==== PROVIDED ENTRIES

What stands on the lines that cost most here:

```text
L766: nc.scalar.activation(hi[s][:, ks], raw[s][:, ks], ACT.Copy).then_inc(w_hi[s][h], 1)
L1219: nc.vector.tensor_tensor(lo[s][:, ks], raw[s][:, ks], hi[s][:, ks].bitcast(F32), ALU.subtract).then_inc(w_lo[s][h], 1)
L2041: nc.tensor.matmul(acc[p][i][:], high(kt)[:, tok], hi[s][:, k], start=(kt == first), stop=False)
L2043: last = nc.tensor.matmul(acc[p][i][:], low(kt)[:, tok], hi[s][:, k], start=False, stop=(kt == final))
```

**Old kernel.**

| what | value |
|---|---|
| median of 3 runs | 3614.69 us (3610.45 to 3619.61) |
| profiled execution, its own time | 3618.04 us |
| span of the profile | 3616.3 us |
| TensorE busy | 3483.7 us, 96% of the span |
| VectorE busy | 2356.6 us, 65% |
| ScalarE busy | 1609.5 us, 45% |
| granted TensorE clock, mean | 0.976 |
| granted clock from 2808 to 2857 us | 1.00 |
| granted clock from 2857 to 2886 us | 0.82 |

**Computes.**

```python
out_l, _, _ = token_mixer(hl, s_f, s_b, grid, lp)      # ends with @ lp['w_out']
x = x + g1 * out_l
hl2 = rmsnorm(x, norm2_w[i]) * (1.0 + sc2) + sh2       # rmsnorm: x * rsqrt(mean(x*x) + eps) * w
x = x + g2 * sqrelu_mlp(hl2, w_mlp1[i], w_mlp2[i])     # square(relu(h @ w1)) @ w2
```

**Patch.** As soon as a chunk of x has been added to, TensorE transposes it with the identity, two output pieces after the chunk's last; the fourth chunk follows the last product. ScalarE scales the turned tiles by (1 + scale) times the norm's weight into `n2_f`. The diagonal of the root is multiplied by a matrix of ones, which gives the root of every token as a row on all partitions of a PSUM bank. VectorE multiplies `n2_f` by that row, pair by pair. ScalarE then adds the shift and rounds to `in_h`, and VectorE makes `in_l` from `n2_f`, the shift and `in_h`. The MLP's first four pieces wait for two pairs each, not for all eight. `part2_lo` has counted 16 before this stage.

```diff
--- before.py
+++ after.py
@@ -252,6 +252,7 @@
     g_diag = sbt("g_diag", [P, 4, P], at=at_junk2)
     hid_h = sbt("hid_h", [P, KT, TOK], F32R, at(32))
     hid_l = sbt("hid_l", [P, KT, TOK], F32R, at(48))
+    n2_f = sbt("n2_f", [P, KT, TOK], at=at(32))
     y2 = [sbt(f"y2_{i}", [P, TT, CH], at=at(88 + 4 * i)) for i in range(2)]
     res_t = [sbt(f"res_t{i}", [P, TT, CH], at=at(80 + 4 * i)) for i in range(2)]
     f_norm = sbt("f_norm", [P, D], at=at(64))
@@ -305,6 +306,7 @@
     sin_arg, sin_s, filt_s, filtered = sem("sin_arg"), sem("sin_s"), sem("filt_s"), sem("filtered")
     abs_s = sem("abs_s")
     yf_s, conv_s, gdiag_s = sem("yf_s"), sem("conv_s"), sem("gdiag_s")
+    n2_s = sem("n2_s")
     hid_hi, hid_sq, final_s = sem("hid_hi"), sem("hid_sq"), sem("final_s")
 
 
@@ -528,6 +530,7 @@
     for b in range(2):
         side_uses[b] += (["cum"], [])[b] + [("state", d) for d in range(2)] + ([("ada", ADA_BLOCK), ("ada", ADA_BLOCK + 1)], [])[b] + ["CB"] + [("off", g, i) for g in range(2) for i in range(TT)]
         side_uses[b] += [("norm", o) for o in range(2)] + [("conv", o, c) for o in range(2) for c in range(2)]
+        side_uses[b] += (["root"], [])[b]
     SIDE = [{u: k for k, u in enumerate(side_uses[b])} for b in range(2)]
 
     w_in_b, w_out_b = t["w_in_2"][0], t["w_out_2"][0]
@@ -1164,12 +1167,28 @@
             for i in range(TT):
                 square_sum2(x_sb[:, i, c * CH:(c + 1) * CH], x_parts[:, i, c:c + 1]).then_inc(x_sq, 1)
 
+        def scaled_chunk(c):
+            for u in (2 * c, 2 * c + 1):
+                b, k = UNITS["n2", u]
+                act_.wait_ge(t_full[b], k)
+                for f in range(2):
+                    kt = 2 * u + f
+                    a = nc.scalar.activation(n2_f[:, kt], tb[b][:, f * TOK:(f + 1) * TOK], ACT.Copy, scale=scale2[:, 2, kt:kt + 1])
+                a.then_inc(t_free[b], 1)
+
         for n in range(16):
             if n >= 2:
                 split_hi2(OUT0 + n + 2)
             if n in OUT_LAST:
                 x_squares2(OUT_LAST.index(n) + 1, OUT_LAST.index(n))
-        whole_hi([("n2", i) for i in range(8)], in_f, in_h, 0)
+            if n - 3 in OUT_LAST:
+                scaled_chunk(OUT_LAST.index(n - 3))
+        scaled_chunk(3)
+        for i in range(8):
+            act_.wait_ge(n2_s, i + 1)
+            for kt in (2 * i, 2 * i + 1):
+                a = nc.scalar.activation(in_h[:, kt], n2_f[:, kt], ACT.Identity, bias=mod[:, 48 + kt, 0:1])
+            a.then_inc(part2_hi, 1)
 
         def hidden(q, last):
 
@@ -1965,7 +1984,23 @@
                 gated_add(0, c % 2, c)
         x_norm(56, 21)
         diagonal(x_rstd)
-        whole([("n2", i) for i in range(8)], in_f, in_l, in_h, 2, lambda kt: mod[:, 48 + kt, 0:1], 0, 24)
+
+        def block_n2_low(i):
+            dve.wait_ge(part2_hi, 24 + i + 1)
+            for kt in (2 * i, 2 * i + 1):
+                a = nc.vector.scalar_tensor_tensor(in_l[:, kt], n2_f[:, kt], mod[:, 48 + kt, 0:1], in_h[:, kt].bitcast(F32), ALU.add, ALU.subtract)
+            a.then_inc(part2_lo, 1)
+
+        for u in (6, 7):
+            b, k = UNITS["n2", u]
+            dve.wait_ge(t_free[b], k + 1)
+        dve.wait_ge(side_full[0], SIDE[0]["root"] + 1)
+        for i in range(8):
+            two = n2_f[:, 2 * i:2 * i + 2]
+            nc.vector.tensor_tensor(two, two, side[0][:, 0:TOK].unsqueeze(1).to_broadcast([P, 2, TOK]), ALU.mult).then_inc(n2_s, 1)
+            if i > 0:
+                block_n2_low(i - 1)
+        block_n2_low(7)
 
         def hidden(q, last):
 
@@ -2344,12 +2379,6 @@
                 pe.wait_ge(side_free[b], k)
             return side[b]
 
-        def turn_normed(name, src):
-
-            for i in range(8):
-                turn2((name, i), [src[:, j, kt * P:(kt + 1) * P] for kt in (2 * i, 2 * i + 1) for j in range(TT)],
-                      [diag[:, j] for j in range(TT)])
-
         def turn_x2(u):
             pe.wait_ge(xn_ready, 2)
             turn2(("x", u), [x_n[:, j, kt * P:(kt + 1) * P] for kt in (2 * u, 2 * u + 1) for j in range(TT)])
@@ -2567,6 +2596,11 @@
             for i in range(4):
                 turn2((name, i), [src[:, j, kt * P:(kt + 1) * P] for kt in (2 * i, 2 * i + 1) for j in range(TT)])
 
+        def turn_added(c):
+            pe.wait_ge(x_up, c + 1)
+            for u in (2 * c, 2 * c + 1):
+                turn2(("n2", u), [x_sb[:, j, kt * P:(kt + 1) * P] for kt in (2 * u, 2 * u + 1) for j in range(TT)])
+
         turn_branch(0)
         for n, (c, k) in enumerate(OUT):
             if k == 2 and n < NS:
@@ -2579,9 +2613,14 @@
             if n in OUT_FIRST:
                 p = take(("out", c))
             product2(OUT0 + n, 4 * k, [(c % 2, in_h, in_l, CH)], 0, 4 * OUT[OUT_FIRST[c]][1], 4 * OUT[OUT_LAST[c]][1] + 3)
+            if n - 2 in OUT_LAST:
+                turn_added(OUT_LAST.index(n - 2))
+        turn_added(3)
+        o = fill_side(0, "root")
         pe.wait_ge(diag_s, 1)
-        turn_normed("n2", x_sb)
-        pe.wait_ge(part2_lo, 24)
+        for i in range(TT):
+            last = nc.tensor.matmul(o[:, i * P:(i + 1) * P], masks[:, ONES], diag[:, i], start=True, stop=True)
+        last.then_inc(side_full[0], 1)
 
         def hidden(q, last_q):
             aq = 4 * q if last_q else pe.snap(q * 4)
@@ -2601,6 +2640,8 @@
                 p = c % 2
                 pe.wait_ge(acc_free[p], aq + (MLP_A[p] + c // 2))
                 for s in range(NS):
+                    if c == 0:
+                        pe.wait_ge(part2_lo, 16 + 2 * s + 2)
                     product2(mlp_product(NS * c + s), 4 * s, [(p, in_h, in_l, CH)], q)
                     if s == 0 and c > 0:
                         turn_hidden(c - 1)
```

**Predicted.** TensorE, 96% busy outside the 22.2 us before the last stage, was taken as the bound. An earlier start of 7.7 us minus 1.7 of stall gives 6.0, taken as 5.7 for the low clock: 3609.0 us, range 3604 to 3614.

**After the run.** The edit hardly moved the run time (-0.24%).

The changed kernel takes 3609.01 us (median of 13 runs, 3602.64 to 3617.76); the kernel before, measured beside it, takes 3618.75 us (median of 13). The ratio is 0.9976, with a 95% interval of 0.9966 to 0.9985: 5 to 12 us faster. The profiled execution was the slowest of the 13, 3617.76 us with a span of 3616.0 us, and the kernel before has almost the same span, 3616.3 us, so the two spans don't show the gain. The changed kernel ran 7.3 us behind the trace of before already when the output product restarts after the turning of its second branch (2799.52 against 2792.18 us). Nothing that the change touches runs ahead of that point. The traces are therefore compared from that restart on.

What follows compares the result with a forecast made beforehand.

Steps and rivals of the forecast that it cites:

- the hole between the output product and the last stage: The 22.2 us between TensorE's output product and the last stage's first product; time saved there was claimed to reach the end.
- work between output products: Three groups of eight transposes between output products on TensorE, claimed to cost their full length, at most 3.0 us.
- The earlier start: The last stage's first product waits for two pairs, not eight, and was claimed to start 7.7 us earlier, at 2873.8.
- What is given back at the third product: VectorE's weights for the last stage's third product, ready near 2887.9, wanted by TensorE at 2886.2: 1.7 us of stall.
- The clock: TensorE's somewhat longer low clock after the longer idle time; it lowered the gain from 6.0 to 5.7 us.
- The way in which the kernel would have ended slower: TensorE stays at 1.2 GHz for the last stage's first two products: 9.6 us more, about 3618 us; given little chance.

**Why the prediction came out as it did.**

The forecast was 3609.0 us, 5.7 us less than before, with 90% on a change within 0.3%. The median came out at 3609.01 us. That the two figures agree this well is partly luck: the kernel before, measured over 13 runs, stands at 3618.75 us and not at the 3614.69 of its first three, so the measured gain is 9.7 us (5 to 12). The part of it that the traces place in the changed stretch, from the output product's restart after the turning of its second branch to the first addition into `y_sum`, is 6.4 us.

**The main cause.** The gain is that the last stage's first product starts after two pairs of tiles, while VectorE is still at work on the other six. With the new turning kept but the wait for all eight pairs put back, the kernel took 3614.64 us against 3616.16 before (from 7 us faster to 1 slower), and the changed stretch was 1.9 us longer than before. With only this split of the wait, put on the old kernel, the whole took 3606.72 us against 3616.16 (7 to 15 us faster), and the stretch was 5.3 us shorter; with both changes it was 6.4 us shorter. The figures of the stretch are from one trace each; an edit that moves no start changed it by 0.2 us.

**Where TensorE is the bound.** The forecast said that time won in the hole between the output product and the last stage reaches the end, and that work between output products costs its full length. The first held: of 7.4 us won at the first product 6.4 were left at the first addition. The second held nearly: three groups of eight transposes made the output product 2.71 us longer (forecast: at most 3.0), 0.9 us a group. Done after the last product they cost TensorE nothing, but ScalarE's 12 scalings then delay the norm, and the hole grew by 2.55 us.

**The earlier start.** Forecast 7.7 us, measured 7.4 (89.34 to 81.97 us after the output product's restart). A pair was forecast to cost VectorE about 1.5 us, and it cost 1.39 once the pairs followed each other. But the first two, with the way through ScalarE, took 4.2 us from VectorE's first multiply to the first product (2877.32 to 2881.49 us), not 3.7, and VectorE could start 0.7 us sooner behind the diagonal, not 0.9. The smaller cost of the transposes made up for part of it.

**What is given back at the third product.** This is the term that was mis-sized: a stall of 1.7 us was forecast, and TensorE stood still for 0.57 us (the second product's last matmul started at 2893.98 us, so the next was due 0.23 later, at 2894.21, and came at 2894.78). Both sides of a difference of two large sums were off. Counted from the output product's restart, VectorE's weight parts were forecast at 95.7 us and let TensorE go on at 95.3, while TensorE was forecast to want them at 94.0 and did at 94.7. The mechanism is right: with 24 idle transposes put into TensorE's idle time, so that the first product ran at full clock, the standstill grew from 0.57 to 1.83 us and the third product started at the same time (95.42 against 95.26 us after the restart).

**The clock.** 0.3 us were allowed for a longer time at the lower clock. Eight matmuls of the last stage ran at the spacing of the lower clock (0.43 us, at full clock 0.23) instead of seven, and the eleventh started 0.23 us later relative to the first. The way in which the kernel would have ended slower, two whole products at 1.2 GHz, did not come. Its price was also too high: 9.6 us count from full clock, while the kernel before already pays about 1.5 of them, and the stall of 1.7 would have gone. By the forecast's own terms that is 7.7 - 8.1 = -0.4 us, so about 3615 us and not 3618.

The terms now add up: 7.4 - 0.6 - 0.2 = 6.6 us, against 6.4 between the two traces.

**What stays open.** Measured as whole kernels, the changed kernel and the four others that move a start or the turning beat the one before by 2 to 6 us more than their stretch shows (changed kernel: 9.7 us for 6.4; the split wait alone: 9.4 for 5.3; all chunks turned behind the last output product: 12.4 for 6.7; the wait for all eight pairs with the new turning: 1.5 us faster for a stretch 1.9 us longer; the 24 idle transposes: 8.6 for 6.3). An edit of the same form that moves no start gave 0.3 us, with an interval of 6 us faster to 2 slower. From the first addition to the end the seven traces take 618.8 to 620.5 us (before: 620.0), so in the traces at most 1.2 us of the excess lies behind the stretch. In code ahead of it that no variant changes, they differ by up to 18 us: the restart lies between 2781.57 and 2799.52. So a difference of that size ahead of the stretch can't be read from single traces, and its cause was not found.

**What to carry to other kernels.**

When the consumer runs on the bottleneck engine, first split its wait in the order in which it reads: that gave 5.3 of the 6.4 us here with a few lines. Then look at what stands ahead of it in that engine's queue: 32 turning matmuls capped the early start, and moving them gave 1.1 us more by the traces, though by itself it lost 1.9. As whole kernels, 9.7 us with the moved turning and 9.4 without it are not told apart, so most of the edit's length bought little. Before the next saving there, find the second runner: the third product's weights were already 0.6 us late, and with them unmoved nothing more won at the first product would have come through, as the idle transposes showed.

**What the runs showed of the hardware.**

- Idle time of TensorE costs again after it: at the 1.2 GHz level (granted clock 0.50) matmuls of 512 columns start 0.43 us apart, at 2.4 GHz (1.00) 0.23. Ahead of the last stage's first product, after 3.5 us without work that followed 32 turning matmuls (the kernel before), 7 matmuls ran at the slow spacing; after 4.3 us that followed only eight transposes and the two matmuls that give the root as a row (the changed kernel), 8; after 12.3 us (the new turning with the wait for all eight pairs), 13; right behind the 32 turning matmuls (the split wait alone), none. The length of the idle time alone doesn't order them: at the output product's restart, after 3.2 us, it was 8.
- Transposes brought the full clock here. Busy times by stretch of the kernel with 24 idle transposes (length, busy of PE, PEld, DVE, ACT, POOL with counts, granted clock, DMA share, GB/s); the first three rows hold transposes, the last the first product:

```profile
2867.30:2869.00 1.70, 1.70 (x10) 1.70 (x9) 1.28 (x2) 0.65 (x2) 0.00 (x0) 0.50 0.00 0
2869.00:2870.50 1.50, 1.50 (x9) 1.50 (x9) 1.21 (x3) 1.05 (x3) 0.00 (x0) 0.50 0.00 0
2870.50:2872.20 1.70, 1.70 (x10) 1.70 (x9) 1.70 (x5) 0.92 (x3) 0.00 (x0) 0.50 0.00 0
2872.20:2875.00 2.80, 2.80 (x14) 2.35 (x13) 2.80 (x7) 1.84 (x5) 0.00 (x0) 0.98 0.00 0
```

========

Search the material above for lines containing the string "mean", then pull them out.

| granted TensorE clock, mean | 0.976 |
hl2 = rmsnorm(x, norm2_w[i]) * (1.0 + sc2) + sh2       # rmsnorm: x * rsqrt(mean(x*x) + eps) * w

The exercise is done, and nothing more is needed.